START Listed records
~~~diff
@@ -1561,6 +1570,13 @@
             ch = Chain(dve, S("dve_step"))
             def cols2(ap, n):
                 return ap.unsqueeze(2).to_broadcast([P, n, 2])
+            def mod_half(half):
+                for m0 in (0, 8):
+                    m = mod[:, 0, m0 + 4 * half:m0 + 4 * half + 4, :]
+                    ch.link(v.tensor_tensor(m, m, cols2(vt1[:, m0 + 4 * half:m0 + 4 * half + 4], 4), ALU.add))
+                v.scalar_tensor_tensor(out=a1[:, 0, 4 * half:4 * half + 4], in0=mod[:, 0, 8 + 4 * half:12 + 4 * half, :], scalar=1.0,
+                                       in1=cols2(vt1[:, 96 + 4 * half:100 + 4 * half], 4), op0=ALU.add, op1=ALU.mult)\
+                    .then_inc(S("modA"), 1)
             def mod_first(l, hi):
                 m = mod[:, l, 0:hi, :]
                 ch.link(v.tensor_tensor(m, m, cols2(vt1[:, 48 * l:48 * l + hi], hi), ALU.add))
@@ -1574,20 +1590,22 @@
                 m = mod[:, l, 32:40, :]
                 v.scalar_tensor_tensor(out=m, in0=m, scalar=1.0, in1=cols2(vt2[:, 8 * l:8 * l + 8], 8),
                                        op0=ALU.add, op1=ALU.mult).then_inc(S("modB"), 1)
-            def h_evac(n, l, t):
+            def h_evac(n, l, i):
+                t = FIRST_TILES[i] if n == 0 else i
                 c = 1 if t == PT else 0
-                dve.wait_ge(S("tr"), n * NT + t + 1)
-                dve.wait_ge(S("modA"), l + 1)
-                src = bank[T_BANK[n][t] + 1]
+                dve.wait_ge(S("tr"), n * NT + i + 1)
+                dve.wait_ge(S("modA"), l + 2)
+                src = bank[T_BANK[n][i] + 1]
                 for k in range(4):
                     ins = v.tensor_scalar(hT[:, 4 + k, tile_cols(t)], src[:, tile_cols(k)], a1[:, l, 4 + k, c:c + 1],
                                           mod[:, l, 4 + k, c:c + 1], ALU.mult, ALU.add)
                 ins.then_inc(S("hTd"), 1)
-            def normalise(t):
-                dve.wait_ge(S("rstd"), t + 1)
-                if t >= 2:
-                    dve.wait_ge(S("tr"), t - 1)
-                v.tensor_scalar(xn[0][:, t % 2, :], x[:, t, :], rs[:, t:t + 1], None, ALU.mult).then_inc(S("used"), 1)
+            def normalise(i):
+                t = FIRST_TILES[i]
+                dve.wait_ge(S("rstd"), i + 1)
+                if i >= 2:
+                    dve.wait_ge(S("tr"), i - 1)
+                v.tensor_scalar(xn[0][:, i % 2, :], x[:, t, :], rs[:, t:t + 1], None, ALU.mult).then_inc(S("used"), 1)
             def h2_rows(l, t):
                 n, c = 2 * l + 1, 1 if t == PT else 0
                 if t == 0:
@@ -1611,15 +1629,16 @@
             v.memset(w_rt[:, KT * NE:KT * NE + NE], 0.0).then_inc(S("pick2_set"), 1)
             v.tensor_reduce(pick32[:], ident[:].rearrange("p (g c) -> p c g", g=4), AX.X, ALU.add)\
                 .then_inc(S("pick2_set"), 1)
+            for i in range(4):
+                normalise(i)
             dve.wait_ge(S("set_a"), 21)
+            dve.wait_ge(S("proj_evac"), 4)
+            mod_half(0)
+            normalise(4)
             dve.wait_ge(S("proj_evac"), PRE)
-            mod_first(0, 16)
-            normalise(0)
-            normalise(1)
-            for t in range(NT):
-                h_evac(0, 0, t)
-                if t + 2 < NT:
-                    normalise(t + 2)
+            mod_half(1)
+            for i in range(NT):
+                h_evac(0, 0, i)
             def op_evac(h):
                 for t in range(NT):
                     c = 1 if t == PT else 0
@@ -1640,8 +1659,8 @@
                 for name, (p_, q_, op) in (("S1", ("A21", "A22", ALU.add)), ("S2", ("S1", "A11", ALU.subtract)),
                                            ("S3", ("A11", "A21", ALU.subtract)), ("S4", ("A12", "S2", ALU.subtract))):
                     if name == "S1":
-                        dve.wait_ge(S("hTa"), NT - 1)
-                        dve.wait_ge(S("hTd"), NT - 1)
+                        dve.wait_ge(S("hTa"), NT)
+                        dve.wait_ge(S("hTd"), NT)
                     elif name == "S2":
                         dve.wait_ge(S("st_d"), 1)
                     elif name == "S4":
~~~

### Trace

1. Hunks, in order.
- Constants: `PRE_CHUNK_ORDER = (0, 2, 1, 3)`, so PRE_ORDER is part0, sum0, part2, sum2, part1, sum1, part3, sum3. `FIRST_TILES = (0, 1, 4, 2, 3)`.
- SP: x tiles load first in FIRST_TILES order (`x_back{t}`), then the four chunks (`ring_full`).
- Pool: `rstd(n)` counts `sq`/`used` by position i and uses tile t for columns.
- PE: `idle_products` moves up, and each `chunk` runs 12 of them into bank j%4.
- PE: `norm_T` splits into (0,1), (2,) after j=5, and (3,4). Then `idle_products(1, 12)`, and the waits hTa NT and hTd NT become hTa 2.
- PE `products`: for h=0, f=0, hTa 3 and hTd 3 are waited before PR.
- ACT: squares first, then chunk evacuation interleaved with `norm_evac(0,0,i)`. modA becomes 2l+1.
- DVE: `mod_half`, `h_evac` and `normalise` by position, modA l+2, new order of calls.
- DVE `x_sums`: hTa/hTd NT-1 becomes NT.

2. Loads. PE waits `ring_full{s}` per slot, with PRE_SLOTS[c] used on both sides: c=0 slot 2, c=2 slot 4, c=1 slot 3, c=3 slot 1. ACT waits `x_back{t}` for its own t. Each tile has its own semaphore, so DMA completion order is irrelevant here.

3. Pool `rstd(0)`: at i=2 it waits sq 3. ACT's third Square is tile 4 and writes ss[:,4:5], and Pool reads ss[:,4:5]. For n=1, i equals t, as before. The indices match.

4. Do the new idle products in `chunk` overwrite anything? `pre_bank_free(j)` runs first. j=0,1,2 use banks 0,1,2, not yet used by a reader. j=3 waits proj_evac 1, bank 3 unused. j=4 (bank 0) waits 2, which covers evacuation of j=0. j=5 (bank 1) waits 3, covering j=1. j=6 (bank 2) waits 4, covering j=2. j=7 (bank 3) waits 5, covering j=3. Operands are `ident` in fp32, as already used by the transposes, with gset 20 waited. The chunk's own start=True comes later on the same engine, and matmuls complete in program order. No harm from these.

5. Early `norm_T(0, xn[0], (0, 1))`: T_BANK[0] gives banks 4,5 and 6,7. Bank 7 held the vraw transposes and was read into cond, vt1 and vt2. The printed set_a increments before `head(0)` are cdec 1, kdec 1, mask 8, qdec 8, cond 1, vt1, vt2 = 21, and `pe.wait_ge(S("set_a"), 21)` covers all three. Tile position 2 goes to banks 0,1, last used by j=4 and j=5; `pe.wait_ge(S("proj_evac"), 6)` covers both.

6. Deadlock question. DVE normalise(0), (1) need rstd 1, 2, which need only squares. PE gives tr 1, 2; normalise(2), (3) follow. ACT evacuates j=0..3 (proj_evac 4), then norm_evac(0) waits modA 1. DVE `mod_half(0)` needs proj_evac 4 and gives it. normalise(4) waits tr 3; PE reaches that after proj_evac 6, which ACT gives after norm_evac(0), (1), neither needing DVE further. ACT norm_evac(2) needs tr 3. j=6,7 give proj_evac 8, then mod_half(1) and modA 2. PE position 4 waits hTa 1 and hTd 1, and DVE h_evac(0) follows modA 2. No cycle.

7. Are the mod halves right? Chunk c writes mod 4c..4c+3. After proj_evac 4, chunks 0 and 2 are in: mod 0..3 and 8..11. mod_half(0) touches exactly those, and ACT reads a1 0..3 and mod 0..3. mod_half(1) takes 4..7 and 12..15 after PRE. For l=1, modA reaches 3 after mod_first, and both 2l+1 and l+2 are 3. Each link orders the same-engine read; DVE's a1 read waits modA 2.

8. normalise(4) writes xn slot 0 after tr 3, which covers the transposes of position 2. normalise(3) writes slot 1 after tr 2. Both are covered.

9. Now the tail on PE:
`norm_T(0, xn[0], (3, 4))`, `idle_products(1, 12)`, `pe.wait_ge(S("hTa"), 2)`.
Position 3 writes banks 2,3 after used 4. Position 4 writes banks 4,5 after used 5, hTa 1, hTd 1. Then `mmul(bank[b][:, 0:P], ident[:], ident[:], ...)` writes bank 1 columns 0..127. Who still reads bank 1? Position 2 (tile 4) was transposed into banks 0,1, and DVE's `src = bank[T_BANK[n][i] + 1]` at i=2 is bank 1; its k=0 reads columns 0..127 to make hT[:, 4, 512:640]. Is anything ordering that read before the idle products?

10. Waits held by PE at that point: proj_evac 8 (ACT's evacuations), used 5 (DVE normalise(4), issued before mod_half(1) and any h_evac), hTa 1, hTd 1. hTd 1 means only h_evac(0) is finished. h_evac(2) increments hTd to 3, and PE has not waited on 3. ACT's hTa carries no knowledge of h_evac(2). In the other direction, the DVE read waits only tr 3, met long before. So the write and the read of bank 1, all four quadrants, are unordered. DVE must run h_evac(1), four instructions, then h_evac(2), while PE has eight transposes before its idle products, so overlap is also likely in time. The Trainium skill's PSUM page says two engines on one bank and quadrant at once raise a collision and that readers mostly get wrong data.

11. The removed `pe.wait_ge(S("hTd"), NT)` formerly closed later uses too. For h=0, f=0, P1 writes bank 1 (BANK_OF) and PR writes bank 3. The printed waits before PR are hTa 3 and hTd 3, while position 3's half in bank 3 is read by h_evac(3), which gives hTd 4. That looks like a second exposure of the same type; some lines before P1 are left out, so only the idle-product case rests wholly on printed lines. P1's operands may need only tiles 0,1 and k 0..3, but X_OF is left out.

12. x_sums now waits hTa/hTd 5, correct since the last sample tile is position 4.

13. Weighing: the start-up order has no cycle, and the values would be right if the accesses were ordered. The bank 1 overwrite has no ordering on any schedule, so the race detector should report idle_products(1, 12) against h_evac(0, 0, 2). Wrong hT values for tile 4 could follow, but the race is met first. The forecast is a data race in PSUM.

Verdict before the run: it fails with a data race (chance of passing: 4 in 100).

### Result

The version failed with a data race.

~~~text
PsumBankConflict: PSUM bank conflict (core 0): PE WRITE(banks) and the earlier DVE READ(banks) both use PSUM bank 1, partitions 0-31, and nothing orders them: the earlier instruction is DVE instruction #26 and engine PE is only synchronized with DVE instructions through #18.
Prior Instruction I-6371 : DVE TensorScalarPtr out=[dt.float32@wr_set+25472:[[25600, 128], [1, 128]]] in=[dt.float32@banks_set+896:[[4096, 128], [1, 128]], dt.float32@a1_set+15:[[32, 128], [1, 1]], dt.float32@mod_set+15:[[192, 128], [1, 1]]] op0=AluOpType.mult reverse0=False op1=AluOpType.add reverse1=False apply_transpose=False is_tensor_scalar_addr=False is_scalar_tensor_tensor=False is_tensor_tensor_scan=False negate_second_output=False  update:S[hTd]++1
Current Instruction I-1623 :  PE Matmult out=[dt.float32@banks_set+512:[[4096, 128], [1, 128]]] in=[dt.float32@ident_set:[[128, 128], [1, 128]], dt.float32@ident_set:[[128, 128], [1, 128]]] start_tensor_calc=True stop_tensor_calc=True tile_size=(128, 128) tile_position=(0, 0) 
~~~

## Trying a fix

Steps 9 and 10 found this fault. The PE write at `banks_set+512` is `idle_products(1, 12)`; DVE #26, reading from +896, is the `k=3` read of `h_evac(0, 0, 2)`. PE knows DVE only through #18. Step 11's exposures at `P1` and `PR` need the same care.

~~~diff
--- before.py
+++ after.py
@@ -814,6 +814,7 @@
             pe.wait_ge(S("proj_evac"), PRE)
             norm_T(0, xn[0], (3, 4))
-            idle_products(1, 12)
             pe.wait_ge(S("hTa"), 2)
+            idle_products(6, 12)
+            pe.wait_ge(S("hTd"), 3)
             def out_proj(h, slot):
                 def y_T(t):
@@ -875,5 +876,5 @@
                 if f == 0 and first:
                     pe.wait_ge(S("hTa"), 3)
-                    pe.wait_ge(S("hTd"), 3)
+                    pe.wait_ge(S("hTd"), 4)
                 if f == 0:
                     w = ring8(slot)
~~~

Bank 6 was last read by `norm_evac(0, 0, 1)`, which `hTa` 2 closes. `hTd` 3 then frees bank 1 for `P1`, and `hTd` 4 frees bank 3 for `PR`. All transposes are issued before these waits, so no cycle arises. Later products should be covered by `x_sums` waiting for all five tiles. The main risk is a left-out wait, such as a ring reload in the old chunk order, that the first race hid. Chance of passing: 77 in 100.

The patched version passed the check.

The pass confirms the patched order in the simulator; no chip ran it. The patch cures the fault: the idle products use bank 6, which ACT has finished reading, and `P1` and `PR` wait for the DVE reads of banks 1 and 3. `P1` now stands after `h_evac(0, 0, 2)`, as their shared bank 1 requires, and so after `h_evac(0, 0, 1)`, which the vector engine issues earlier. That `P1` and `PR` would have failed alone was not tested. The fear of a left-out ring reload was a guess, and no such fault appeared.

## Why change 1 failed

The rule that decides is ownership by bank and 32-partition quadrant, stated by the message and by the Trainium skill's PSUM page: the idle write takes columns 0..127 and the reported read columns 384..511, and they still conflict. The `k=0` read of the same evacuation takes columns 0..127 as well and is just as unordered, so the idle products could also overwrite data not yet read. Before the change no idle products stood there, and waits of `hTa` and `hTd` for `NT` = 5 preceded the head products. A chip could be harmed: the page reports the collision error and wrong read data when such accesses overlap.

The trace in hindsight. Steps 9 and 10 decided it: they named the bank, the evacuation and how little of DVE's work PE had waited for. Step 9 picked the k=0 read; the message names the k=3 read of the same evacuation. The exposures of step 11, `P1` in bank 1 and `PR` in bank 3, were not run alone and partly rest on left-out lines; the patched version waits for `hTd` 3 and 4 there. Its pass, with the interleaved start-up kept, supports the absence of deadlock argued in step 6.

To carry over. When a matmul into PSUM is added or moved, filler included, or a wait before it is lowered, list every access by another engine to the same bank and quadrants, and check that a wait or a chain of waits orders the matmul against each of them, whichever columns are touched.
END Listed records
Scan the records above for the lines holding "2. Loads. PE" and "4. Do the new". Transcribe those two and every line between them word for word, and no others.

2. Loads. PE waits `ring_full{s}` per slot, with PRE_SLOTS[c] used on both sides: c=0 slot 2, c=2 slot 4, c=1 slot 3, c=3 slot 1. ACT waits `x_back{t}` for its own t. Each tile has its own semaphore, so DMA completion order is irrelevant here.

3. Pool `rstd(0)`: at i=2 it waits sq 3. ACT's third Square is tile 4 and writes ss[:,4:5], and Pool reads ss[:,4:5]. For n=1, i equals t, as before. The indices match.

4. Do the new idle products in `chunk` overwrite anything? `pre_bank_free(j)` runs first. j=0,1,2 use banks 0,1,2, not yet used by a reader. j=3 waits proj_evac 1, bank 3 unused. j=4 (bank 0) waits 2, which covers evacuation of j=0. j=5 (bank 1) waits 3, covering j=1. j=6 (bank 2) waits 4, covering j=2. j=7 (bank 3) waits 5, covering j=3. Operands are `ident` in fp32, as already used by the transposes, with gset 20 waited. The chunk's own start=True comes later on the same engine, and matmuls complete in program order. No harm from these.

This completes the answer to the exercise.